*Your task:* How many lines in these records hold the string "pairs"? Reply with the number alone.

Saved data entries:
# # # #

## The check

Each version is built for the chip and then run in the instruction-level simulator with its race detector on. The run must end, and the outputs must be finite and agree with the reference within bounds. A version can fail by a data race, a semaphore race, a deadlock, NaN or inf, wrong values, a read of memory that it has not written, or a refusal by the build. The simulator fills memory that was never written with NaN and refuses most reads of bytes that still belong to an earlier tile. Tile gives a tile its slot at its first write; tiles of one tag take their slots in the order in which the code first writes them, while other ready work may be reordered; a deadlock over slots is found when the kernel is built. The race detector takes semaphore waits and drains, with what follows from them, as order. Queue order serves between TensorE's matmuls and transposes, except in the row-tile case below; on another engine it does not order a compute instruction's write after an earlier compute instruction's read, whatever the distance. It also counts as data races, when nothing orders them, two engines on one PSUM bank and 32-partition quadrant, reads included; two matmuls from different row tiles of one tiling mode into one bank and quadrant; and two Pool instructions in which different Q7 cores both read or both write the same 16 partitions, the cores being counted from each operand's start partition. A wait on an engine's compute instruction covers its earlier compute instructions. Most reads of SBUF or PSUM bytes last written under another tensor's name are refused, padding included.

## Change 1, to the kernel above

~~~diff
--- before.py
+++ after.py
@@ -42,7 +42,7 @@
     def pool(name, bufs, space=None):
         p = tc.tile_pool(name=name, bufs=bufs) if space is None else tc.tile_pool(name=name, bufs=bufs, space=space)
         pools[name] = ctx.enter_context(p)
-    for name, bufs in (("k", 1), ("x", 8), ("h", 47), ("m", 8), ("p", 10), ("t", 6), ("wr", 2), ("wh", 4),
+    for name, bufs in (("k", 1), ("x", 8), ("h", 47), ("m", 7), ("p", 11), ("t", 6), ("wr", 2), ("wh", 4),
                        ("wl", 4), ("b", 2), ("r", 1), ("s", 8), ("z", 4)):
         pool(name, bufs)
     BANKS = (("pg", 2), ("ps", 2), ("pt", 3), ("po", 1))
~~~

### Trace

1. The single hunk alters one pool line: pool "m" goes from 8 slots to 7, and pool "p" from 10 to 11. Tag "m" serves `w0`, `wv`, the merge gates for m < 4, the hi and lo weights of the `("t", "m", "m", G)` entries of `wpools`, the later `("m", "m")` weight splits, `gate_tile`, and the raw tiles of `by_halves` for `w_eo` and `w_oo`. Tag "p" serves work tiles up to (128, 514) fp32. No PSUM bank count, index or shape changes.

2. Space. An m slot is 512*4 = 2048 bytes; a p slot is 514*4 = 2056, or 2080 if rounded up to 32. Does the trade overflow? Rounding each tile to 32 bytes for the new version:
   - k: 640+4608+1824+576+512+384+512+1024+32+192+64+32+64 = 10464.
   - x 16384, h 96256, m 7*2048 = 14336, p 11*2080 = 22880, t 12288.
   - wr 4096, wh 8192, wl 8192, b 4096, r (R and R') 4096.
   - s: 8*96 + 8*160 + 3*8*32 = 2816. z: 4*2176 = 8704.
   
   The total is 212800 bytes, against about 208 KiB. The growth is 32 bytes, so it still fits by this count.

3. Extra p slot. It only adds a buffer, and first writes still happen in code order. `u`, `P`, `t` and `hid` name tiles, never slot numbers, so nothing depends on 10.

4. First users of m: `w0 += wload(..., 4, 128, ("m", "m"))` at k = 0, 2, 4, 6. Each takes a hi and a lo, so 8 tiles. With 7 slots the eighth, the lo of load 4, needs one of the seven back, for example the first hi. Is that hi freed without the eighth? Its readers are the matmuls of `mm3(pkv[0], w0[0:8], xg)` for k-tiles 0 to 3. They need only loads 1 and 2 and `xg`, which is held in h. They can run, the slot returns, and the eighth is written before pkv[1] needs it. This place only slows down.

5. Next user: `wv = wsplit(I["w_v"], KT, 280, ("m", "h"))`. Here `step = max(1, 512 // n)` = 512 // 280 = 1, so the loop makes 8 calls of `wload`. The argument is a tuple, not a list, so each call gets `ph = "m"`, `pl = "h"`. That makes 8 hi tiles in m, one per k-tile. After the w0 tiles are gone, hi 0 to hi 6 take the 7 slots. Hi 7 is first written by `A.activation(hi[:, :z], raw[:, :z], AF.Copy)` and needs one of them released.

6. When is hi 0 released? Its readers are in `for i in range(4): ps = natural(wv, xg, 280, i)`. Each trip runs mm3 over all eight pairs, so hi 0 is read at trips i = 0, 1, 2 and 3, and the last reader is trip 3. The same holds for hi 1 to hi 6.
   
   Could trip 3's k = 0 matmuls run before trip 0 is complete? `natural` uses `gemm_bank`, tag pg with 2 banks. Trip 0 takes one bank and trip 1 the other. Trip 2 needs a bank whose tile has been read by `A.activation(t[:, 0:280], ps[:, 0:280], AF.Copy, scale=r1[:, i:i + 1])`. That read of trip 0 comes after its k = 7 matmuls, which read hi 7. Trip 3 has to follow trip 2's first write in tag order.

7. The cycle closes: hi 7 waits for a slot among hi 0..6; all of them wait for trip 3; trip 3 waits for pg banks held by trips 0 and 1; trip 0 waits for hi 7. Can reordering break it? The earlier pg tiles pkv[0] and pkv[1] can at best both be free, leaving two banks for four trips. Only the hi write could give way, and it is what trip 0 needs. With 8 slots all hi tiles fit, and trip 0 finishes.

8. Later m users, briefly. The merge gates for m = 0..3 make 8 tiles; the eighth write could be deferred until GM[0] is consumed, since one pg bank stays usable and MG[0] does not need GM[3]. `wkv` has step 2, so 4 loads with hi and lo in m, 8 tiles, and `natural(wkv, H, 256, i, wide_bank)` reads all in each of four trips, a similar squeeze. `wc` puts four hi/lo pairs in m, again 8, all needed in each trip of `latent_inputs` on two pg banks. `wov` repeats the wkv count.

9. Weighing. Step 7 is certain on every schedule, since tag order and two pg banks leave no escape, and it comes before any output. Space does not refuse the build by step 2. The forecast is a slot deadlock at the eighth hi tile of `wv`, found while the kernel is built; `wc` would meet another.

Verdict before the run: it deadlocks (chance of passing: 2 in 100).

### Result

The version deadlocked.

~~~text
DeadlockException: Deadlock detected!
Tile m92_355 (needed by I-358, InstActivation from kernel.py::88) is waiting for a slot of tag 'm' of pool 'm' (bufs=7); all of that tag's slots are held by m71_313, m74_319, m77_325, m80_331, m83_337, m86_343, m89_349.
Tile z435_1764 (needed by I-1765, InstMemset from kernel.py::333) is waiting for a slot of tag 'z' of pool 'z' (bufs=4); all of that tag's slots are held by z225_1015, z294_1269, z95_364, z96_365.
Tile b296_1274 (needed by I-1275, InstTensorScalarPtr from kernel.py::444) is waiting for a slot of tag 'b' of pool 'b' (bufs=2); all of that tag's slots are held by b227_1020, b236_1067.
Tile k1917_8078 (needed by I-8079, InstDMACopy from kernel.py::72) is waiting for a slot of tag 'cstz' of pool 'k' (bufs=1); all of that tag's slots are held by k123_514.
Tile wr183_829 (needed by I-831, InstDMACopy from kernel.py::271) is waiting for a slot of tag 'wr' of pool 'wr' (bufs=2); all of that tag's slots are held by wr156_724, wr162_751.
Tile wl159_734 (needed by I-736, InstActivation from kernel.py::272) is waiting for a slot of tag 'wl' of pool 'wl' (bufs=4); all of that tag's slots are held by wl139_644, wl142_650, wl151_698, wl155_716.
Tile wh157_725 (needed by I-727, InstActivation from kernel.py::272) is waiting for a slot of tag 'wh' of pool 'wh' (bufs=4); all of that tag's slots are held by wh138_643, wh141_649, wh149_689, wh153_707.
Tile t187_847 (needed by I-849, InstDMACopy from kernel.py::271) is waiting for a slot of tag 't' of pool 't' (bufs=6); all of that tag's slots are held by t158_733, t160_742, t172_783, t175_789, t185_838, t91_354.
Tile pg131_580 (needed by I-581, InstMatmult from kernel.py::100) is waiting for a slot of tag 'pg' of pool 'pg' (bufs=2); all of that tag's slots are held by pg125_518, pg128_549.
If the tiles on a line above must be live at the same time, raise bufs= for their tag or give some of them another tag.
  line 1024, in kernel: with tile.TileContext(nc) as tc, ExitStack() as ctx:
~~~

# # # #

*Solution to this task:* 2